AVAILABLE DATA:
========================================

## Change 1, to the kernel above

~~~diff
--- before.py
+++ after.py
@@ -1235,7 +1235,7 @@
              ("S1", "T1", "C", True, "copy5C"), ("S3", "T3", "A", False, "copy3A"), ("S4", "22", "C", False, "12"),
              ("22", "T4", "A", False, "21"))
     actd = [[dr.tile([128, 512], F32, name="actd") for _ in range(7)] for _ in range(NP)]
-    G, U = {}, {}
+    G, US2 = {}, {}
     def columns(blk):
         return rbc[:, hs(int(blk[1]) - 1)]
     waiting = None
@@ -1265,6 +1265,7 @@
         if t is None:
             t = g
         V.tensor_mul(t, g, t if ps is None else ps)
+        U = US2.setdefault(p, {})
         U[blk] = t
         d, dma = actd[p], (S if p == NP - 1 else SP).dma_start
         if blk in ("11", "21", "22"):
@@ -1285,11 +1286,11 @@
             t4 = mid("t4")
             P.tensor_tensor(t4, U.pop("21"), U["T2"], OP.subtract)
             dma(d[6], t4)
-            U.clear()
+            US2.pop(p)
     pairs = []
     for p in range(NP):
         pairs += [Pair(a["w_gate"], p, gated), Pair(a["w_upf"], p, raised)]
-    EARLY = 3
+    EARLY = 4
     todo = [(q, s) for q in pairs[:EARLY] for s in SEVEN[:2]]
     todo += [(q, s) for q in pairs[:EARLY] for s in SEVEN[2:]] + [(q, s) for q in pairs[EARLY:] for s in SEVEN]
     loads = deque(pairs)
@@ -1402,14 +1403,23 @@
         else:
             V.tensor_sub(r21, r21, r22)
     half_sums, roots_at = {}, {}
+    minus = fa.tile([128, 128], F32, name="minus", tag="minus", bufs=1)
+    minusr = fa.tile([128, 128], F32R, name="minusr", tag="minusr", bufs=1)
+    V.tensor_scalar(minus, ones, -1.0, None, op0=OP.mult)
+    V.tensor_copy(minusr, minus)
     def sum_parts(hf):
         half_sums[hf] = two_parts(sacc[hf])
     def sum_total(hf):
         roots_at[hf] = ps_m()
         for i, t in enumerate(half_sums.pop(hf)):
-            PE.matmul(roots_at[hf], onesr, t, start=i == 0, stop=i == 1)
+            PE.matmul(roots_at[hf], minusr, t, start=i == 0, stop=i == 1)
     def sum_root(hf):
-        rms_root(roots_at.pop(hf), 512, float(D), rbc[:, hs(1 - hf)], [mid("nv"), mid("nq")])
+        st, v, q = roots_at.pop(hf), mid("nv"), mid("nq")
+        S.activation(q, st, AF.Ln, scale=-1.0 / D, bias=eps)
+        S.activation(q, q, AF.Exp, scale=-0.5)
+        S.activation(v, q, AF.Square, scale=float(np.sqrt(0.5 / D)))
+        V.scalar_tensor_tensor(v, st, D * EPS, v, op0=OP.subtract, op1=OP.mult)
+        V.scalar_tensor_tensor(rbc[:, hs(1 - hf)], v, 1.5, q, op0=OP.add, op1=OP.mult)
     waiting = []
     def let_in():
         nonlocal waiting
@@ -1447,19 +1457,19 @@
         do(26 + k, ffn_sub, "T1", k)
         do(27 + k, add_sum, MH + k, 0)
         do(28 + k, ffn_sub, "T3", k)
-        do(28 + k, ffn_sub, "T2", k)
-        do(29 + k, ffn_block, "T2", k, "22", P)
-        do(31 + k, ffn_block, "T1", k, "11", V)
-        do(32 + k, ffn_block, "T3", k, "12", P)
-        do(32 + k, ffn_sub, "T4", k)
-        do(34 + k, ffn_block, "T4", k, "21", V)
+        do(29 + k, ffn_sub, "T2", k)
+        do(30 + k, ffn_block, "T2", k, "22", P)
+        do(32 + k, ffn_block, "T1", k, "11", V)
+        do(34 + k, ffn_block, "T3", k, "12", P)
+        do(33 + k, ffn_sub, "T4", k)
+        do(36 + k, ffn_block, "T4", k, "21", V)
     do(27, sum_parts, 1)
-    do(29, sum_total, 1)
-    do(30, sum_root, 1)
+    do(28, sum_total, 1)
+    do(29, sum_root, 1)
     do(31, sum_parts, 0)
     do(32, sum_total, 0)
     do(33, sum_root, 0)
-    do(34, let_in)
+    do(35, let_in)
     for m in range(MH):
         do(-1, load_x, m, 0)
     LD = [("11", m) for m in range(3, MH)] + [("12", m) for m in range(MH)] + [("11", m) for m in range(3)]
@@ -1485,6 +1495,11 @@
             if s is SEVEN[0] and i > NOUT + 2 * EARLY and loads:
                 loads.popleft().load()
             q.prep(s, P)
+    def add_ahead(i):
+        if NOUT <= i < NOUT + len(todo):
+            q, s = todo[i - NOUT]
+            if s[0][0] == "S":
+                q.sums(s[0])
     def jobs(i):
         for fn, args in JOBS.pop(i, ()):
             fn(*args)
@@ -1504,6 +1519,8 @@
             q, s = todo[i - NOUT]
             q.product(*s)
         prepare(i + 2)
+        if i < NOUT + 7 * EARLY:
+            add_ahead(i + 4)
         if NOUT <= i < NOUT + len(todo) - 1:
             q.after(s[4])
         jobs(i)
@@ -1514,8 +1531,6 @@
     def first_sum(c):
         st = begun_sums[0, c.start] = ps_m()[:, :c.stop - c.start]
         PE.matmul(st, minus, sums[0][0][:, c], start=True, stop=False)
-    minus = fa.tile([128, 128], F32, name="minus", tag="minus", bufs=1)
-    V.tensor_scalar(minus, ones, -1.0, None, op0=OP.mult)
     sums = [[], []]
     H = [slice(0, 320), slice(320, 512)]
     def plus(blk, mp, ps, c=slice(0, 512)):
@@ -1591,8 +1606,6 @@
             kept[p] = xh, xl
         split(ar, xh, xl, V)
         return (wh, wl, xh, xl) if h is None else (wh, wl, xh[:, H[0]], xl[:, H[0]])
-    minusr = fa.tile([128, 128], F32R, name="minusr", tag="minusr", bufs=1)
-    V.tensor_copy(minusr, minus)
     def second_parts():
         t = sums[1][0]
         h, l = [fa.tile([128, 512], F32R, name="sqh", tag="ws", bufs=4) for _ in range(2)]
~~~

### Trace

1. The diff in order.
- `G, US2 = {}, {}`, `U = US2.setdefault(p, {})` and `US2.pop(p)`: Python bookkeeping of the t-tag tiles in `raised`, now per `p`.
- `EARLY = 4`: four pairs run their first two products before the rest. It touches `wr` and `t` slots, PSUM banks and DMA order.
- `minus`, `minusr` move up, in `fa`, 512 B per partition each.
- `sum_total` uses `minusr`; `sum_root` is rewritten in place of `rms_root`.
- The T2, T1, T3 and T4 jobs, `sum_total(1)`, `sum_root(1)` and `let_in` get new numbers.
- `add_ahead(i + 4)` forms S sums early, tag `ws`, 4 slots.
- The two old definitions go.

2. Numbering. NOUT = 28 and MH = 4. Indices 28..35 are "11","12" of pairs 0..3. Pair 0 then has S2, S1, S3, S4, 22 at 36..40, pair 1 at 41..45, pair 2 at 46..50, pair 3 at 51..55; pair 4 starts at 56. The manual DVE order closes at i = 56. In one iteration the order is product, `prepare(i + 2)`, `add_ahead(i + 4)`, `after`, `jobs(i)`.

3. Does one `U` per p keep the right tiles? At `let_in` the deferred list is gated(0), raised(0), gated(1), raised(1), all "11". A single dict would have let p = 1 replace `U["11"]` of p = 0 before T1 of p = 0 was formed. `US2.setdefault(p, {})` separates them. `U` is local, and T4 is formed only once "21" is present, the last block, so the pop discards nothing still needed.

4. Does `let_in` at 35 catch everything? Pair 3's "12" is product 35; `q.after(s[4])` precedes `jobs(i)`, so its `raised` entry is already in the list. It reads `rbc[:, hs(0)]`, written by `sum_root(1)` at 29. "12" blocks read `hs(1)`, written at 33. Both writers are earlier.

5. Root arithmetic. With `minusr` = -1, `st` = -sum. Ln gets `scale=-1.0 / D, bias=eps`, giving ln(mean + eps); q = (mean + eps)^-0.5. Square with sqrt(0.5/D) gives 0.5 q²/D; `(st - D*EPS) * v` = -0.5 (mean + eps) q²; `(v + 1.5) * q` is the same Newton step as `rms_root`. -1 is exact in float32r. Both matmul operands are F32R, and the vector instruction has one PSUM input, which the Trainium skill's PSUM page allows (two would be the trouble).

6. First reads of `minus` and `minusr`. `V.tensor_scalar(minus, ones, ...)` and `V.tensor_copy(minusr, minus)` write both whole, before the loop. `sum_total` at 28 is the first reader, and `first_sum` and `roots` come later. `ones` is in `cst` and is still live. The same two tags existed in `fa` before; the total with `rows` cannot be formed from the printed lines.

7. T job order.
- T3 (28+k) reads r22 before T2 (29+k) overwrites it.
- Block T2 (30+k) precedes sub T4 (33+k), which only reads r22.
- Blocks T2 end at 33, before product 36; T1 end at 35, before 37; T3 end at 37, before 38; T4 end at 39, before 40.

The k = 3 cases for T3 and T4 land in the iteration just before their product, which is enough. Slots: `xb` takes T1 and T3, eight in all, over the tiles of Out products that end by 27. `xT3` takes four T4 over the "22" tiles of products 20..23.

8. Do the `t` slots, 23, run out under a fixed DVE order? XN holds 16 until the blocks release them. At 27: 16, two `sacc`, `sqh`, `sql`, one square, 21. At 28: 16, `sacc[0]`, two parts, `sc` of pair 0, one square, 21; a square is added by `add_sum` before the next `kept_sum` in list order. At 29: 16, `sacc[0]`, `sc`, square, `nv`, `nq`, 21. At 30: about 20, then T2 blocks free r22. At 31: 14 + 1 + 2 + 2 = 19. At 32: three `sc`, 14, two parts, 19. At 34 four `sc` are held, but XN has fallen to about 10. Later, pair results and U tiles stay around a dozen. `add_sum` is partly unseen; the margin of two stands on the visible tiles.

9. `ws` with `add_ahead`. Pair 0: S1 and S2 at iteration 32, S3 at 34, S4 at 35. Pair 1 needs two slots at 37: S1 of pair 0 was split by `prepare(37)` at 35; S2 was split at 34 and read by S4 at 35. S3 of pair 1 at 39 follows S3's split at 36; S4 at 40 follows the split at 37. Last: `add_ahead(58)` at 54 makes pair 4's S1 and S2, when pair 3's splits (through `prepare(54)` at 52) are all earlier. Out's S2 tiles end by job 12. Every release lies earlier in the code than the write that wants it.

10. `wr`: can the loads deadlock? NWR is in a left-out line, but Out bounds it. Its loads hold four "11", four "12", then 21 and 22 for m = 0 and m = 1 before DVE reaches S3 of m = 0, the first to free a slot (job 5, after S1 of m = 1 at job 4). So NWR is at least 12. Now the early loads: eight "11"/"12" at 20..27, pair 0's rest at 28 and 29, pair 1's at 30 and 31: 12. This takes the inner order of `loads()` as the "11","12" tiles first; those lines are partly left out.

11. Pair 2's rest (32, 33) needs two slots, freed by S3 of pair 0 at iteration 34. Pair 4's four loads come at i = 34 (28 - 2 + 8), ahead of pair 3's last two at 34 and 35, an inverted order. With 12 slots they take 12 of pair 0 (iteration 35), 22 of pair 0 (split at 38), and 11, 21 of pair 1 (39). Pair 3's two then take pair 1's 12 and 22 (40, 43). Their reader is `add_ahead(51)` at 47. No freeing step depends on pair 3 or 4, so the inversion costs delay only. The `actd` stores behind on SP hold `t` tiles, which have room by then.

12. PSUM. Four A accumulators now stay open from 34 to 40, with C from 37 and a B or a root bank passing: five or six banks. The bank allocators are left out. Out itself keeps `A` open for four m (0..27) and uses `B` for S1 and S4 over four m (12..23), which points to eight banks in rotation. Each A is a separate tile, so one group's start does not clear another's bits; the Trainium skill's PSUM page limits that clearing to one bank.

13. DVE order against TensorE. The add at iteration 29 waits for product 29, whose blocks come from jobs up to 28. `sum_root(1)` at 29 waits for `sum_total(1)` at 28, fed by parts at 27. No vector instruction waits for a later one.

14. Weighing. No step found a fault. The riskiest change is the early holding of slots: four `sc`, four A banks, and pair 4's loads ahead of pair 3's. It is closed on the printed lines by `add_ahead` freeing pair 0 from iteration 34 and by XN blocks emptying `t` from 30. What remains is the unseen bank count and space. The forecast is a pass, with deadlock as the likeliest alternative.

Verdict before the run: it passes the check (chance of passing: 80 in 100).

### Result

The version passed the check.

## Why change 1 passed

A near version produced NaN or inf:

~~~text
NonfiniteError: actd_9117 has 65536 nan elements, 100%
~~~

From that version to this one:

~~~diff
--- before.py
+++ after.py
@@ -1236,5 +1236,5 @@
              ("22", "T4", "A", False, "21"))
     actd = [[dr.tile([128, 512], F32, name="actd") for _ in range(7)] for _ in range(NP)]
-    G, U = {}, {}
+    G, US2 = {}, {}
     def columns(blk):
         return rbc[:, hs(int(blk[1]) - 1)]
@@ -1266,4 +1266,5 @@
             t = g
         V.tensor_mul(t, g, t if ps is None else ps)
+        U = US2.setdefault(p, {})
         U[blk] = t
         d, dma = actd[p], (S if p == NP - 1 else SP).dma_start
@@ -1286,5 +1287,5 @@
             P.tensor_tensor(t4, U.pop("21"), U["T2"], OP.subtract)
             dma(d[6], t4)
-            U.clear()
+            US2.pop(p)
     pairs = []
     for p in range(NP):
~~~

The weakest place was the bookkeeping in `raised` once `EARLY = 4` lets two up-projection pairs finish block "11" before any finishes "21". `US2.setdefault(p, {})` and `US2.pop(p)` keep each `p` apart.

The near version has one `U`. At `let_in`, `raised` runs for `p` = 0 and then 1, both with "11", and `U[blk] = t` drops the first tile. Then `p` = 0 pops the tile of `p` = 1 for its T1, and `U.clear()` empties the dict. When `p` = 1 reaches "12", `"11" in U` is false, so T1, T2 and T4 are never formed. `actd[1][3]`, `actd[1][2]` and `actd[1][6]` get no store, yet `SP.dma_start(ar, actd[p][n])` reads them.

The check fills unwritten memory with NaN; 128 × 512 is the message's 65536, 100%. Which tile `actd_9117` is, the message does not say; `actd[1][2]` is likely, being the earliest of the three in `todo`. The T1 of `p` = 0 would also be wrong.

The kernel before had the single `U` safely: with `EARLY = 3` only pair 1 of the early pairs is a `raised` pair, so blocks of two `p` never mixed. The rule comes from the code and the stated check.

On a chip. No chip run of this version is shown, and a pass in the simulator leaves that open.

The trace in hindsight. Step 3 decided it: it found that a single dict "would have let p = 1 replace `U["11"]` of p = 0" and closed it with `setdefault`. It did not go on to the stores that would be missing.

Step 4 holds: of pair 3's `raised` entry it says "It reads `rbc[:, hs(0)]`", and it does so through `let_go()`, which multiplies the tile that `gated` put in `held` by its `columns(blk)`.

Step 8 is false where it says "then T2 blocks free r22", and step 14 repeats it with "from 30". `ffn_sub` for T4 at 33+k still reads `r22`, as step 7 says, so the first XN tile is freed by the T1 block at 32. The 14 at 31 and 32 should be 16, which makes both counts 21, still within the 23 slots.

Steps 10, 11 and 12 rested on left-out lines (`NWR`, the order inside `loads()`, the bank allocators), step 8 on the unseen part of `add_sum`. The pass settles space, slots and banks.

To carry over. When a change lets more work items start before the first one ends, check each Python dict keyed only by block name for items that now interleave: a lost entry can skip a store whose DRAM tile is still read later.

========================================

WORK INSTRUCTION: If a line in the records above holds the string "gated", copy it.

RESPONSE FOR THIS EXERCISE:
         pairs += [Pair(a["w_gate"], p, gated), Pair(a["w_upf"], p, raised)]
3. Does one `U` per p keep the right tiles? At `let_in` the deferred list is gated(0), raised(0), gated(1), raised(1), all "11". A single dict would have let p = 1 replace `U["11"]` of p = 0 before T1 of p = 0 was formed. `US2.setdefault(p, {})` separates them. `U` is local, and T4 is formed only once "21" is present, the last block, so the pop discards nothing still needed.
Step 4 holds: of pair 3's `raised` entry it says "It reads `rbc[:, hs(0)]`", and it does so through `let_go()`, which multiplies the tile that `gated` put in `held` by its `columns(blk)`.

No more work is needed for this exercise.